[Excerpts from a dataset]

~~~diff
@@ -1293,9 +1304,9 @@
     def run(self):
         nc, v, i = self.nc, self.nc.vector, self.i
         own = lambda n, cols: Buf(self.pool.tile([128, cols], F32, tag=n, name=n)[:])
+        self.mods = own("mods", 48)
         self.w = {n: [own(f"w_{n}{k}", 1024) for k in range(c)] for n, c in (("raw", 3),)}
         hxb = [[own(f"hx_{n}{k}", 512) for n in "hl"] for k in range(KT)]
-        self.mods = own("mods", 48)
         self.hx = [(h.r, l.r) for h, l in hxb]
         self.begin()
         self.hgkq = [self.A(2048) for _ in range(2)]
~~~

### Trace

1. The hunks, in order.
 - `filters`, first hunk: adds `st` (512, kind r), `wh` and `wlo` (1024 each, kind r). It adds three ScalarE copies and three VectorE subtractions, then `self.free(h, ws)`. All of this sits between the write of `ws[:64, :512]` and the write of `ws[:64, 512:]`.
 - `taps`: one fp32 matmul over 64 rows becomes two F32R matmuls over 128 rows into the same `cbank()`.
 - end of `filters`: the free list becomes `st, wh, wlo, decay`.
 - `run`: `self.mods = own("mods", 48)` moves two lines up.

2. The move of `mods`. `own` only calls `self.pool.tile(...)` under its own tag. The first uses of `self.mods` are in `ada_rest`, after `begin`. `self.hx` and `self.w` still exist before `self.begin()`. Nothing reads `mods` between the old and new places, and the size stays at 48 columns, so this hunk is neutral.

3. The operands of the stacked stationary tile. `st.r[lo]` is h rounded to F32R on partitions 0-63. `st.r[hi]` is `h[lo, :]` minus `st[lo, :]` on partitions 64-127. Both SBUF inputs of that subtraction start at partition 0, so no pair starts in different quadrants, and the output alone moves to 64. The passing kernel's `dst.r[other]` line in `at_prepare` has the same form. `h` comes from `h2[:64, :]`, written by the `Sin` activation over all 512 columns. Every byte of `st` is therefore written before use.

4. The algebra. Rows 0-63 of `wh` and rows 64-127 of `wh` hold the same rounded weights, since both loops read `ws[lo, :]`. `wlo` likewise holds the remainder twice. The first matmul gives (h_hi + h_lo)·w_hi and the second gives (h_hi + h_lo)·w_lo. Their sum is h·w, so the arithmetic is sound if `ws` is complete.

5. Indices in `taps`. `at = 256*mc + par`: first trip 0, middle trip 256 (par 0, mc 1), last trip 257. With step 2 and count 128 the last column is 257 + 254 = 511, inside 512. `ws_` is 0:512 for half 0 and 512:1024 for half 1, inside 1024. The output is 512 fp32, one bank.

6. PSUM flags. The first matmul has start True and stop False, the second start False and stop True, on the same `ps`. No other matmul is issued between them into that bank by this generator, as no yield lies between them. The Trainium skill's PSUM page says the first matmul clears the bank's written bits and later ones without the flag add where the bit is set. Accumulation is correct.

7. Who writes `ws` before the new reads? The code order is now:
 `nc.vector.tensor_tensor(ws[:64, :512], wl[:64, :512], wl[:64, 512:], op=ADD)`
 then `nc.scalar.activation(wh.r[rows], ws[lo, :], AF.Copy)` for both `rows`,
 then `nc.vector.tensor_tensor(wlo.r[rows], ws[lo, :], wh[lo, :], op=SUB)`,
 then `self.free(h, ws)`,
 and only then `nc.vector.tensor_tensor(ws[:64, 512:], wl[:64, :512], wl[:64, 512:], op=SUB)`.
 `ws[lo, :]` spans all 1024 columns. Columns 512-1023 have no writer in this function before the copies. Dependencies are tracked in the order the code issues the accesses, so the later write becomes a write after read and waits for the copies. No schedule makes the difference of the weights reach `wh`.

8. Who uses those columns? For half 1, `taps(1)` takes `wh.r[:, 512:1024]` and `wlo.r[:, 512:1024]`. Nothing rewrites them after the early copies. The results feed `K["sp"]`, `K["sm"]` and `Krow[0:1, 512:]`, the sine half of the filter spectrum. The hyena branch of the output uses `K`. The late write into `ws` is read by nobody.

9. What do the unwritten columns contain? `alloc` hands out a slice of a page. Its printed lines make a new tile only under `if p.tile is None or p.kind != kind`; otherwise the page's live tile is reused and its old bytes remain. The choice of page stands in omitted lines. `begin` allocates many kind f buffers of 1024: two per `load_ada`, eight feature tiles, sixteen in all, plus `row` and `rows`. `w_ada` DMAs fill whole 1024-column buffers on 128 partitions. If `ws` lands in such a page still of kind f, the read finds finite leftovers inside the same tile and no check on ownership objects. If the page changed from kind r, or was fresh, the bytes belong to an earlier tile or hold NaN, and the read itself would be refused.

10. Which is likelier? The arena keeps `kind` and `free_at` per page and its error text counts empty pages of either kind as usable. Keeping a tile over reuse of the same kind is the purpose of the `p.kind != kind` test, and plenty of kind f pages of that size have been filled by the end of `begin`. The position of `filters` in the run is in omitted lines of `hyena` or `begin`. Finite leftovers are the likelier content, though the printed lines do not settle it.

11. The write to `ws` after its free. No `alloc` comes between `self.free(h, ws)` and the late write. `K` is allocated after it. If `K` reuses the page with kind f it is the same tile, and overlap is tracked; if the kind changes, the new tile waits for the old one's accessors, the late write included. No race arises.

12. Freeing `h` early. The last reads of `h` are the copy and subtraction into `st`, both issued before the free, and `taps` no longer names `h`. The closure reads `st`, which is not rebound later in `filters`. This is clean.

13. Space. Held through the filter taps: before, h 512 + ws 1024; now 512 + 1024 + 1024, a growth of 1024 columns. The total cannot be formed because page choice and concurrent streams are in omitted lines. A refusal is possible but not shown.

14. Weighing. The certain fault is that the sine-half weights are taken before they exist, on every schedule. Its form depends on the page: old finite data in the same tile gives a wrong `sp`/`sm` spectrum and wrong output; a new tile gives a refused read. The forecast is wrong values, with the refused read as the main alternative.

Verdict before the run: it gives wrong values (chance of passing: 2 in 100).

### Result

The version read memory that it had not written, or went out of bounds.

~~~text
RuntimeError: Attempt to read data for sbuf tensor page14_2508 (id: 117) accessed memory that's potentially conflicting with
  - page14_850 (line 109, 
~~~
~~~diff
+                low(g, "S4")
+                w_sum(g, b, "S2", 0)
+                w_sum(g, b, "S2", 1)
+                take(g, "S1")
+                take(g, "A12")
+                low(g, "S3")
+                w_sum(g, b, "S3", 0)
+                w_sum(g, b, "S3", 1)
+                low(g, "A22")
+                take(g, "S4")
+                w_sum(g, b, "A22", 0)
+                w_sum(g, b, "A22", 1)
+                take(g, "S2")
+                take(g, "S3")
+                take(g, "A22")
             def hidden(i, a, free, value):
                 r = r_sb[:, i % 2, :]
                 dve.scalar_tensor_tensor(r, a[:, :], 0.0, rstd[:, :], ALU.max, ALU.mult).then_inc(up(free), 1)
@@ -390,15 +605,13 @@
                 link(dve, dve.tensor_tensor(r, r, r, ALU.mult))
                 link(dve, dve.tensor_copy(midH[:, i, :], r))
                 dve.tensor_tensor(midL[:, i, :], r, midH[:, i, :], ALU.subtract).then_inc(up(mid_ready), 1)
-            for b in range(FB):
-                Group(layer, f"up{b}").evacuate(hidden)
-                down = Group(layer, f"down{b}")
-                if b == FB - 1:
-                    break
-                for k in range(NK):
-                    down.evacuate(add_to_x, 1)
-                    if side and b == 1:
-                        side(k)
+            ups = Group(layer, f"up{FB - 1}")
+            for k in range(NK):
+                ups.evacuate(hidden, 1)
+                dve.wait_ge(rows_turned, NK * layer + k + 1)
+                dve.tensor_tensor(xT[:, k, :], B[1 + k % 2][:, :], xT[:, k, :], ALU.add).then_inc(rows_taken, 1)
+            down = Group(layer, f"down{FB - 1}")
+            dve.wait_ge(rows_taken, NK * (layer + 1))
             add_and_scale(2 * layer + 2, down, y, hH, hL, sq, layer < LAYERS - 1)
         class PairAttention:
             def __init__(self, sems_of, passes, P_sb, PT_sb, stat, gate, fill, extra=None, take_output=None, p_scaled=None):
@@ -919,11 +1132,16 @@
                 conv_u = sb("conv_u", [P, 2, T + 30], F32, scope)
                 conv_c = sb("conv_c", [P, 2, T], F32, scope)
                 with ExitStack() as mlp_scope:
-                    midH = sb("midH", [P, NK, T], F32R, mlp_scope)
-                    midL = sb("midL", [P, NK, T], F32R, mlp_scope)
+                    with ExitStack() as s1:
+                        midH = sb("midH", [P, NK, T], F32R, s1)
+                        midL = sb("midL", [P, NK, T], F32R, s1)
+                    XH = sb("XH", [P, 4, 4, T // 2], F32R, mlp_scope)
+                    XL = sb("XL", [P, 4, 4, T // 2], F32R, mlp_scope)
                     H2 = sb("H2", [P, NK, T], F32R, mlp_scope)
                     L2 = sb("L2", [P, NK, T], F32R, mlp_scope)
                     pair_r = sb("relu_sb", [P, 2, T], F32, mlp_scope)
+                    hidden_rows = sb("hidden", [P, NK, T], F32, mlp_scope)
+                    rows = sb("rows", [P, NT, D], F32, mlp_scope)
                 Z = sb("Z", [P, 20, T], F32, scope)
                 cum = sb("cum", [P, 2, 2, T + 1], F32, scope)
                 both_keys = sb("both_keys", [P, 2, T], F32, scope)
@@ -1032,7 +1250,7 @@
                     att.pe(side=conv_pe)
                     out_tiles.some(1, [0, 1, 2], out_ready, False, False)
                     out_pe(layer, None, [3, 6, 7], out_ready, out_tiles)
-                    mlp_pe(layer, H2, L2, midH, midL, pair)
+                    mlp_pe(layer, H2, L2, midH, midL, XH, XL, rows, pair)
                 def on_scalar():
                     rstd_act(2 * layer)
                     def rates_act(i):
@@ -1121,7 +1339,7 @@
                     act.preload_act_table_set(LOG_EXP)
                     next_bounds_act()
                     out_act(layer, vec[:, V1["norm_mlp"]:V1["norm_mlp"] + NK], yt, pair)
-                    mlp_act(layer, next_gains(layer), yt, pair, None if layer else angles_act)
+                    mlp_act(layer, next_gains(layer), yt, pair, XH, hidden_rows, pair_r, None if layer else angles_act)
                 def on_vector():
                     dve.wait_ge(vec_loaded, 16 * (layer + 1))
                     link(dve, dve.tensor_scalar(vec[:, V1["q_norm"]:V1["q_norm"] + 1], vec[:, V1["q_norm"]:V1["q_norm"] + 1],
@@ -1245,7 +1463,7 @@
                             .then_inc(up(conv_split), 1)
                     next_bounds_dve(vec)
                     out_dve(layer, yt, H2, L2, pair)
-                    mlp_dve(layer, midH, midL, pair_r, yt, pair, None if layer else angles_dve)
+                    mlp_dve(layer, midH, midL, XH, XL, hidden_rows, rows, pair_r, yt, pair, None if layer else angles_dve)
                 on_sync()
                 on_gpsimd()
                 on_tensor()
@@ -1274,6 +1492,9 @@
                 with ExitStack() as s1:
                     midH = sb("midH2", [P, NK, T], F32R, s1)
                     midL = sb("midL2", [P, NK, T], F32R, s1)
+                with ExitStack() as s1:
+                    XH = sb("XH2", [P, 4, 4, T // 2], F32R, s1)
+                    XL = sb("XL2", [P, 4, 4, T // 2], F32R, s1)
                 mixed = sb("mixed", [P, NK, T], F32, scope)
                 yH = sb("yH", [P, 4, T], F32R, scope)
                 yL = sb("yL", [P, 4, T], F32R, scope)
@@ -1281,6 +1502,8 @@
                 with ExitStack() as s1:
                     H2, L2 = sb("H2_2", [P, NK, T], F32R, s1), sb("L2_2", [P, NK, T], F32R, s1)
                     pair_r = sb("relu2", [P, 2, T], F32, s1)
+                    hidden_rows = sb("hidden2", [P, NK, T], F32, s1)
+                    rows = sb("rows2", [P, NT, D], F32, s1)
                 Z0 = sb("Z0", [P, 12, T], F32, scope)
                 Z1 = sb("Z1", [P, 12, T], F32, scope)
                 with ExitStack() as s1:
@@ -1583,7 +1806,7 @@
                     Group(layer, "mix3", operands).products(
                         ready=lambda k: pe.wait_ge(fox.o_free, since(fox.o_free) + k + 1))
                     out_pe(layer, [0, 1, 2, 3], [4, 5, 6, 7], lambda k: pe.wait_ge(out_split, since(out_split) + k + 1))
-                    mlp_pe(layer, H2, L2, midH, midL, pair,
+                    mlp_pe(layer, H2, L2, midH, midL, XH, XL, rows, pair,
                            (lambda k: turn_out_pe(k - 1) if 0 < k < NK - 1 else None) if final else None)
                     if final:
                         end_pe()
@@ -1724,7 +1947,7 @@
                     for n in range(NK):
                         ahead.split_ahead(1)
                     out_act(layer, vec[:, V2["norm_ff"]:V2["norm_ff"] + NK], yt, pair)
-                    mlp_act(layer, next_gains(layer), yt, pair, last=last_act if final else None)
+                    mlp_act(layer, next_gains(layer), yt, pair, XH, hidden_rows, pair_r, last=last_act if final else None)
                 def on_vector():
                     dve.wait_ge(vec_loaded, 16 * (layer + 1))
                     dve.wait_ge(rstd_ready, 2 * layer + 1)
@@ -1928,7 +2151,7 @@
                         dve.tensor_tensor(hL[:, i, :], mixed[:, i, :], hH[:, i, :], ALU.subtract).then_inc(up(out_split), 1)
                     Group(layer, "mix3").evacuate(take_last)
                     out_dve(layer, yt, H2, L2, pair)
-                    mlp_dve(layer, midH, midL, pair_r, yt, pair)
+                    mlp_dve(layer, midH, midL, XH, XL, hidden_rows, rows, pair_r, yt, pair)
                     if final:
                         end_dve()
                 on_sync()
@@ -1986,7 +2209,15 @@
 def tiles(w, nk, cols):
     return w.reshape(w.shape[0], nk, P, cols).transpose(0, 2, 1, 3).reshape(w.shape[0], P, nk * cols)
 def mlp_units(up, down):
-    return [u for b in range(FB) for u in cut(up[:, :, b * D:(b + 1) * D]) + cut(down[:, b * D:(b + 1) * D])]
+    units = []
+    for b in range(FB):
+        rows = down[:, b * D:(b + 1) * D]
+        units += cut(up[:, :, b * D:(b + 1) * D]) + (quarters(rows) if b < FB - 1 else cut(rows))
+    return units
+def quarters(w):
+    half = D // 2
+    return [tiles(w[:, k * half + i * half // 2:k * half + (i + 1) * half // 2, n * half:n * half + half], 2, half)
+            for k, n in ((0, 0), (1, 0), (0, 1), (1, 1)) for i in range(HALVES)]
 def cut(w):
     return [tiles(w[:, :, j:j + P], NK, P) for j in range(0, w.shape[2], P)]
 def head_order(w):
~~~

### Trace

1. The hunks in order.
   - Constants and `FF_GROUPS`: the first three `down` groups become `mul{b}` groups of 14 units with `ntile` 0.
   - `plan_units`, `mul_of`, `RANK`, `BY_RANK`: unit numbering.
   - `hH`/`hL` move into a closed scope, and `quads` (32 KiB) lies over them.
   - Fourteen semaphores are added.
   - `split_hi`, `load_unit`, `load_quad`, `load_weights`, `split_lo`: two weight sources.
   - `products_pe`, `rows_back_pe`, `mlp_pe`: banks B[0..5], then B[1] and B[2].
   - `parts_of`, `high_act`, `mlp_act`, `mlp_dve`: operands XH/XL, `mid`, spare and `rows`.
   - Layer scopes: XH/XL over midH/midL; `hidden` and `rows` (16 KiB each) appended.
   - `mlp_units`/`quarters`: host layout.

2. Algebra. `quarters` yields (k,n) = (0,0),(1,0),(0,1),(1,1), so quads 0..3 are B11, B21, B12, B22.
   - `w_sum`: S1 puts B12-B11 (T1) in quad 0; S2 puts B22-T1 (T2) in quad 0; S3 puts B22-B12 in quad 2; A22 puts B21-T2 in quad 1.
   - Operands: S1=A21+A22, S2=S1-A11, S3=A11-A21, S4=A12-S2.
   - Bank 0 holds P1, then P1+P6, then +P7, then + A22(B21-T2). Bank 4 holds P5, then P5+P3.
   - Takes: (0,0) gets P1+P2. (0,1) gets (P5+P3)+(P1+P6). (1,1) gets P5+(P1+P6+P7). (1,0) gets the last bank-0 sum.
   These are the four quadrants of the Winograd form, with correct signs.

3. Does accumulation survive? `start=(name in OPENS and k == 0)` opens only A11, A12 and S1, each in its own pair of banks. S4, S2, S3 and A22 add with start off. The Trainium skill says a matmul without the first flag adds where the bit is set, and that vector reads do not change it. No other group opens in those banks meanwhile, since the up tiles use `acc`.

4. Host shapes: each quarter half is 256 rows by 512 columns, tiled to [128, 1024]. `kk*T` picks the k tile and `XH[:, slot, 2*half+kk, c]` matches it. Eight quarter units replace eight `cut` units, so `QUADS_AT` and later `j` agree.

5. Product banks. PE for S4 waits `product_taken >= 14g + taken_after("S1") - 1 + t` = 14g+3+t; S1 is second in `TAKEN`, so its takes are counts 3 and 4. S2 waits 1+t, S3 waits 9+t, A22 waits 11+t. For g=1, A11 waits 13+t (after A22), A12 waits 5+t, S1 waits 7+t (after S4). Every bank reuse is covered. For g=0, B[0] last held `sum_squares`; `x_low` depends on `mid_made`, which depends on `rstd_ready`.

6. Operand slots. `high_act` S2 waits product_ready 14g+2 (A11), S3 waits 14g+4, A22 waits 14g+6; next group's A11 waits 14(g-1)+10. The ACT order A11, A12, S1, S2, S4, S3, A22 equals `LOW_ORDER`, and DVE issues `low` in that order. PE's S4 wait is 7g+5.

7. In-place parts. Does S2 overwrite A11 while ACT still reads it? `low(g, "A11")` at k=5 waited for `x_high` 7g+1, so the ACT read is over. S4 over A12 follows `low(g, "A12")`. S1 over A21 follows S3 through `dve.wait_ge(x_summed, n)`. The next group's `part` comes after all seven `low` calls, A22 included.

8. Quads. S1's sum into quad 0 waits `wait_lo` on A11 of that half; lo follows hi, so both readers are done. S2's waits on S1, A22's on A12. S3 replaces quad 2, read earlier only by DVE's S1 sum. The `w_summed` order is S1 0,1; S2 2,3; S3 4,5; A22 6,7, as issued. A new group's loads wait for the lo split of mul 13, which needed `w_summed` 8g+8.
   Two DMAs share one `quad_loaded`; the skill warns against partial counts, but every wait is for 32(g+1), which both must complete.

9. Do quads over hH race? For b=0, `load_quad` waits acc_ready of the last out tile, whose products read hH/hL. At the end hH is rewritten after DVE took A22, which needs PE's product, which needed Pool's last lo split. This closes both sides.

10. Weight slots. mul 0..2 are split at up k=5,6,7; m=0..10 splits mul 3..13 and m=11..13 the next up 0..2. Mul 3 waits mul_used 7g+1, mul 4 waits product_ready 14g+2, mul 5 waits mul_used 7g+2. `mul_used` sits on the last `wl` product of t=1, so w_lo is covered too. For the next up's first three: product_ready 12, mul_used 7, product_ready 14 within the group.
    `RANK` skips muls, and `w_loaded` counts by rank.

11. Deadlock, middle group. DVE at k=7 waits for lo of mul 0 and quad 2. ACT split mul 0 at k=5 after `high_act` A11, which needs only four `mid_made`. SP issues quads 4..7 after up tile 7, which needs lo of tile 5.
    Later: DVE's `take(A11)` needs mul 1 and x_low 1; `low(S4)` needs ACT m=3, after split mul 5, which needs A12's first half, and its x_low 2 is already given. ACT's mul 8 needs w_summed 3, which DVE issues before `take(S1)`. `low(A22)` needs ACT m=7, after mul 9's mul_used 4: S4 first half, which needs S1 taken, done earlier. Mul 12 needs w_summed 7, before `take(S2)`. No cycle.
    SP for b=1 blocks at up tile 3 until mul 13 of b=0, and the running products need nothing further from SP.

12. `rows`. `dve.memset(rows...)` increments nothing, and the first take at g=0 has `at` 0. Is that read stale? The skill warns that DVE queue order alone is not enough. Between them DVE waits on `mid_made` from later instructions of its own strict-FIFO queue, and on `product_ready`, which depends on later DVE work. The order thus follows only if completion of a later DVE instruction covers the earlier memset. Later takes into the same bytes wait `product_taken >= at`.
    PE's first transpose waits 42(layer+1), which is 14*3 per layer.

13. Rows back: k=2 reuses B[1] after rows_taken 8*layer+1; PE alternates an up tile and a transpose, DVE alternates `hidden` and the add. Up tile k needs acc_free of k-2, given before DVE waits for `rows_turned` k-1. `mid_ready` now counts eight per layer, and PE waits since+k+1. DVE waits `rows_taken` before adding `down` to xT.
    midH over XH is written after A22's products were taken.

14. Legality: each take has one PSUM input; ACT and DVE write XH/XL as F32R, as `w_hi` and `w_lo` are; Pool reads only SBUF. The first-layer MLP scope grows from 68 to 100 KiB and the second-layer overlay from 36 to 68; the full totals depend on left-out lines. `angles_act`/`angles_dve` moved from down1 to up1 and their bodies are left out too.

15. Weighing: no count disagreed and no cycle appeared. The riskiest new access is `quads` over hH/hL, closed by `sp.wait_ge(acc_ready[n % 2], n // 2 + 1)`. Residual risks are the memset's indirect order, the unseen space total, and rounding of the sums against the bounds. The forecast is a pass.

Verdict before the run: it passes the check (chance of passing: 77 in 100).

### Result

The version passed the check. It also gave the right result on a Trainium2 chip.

Assignment: Scan the data for the string "check" and copy each line in which it occurs.

Exercise result:
9. What do the unwritten columns contain? `alloc` hands out a slice of a page. Its printed lines make a new tile only under `if p.tile is None or p.kind != kind`; otherwise the page's live tile is reused and its old bytes remain. The choice of page stands in omitted lines. `begin` allocates many kind f buffers of 1024: two per `load_ada`, eight feature tiles, sixteen in all, plus `row` and `rows`. `w_ada` DMAs fill whole 1024-column buffers on 128 partitions. If `ws` lands in such a page still of kind f, the read finds finite leftovers inside the same tile and no check on ownership objects. If the page changed from kind r, or was fresh, the bytes belong to an earlier tile or hold NaN, and the read itself would be refused.
Verdict before the run: it passes the check (chance of passing: 77 in 100).
The version passed the check. It also gave the right result on a Trainium2 chip.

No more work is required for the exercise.